- Activity: Every record must be copied out exactly.

- Study material:
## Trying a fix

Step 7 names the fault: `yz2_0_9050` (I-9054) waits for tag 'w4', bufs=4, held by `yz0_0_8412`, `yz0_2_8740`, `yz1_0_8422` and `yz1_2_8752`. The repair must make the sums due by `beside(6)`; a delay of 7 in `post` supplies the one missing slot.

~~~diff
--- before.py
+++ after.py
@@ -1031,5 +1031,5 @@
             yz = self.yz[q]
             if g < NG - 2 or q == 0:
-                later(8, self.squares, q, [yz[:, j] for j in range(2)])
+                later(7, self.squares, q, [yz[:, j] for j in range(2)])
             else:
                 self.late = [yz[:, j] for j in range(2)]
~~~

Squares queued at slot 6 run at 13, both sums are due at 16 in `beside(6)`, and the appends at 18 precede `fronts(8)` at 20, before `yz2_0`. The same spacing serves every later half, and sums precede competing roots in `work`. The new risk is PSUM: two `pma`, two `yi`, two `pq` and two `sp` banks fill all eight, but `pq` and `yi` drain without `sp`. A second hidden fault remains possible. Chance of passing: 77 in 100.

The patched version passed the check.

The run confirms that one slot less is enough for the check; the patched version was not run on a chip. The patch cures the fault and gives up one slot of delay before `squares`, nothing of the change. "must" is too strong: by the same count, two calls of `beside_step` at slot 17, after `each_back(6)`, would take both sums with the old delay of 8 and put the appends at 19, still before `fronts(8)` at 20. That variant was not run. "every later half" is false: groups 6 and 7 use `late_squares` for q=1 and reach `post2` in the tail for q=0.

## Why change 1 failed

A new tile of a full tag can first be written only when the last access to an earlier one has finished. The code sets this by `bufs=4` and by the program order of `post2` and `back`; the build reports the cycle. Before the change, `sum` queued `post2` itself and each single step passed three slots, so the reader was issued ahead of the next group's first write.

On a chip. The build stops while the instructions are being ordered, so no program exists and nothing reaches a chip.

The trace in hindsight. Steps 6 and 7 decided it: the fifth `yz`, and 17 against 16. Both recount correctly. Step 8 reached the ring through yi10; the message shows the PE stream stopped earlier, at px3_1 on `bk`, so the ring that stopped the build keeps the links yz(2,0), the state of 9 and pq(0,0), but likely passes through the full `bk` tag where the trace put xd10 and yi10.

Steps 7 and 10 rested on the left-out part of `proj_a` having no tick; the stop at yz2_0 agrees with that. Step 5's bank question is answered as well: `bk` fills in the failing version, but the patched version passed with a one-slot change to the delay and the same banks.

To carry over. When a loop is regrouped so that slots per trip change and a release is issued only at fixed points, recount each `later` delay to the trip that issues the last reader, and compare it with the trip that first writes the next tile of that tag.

- Task answer:
## Trying a fix

Step 7 names the fault: `yz2_0_9050` (I-9054) waits for tag 'w4', bufs=4, held by `yz0_0_8412`, `yz0_2_8740`, `yz1_0_8422` and `yz1_2_8752`. The repair must make the sums due by `beside(6)`; a delay of 7 in `post` supplies the one missing slot.

~~~diff
--- before.py
+++ after.py
@@ -1031,5 +1031,5 @@
             yz = self.yz[q]
             if g < NG - 2 or q == 0:
-                later(8, self.squares, q, [yz[:, j] for j in range(2)])
+                later(7, self.squares, q, [yz[:, j] for j in range(2)])
             else:
                 self.late = [yz[:, j] for j in range(2)]
~~~

Squares queued at slot 6 run at 13, both sums are due at 16 in `beside(6)`, and the appends at 18 precede `fronts(8)` at 20, before `yz2_0`. The same spacing serves every later half, and sums precede competing roots in `work`. The new risk is PSUM: two `pma`, two `yi`, two `pq` and two `sp` banks fill all eight, but `pq` and `yi` drain without `sp`. A second hidden fault remains possible. Chance of passing: 77 in 100.

The patched version passed the check.

The run confirms that one slot less is enough for the check; the patched version was not run on a chip. The patch cures the fault and gives up one slot of delay before `squares`, nothing of the change. "must" is too strong: by the same count, two calls of `beside_step` at slot 17, after `each_back(6)`, would take both sums with the old delay of 8 and put the appends at 19, still before `fronts(8)` at 20. That variant was not run. "every later half" is false: groups 6 and 7 use `late_squares` for q=1 and reach `post2` in the tail for q=0.

## Why change 1 failed

A new tile of a full tag can first be written only when the last access to an earlier one has finished. The code sets this by `bufs=4` and by the program order of `post2` and `back`; the build reports the cycle. Before the change, `sum` queued `post2` itself and each single step passed three slots, so the reader was issued ahead of the next group's first write.

On a chip. The build stops while the instructions are being ordered, so no program exists and nothing reaches a chip.

The trace in hindsight. Steps 6 and 7 decided it: the fifth `yz`, and 17 against 16. Both recount correctly. Step 8 reached the ring through yi10; the message shows the PE stream stopped earlier, at px3_1 on `bk`, so the ring that stopped the build keeps the links yz(2,0), the state of 9 and pq(0,0), but likely passes through the full `bk` tag where the trace put xd10 and yi10.

Steps 7 and 10 rested on the left-out part of `proj_a` having no tick; the stop at yz2_0 agrees with that. Step 5's bank question is answered as well: `bk` fills in the failing version, but the patched version passed with a one-slot change to the delay and the same banks.

To carry over. When a loop is regrouped so that slots per trip change and a release is issued only at fixed points, recount each `later` delay to the trip that issues the last reader, and compare it with the trip that first writes the next tile of that tag.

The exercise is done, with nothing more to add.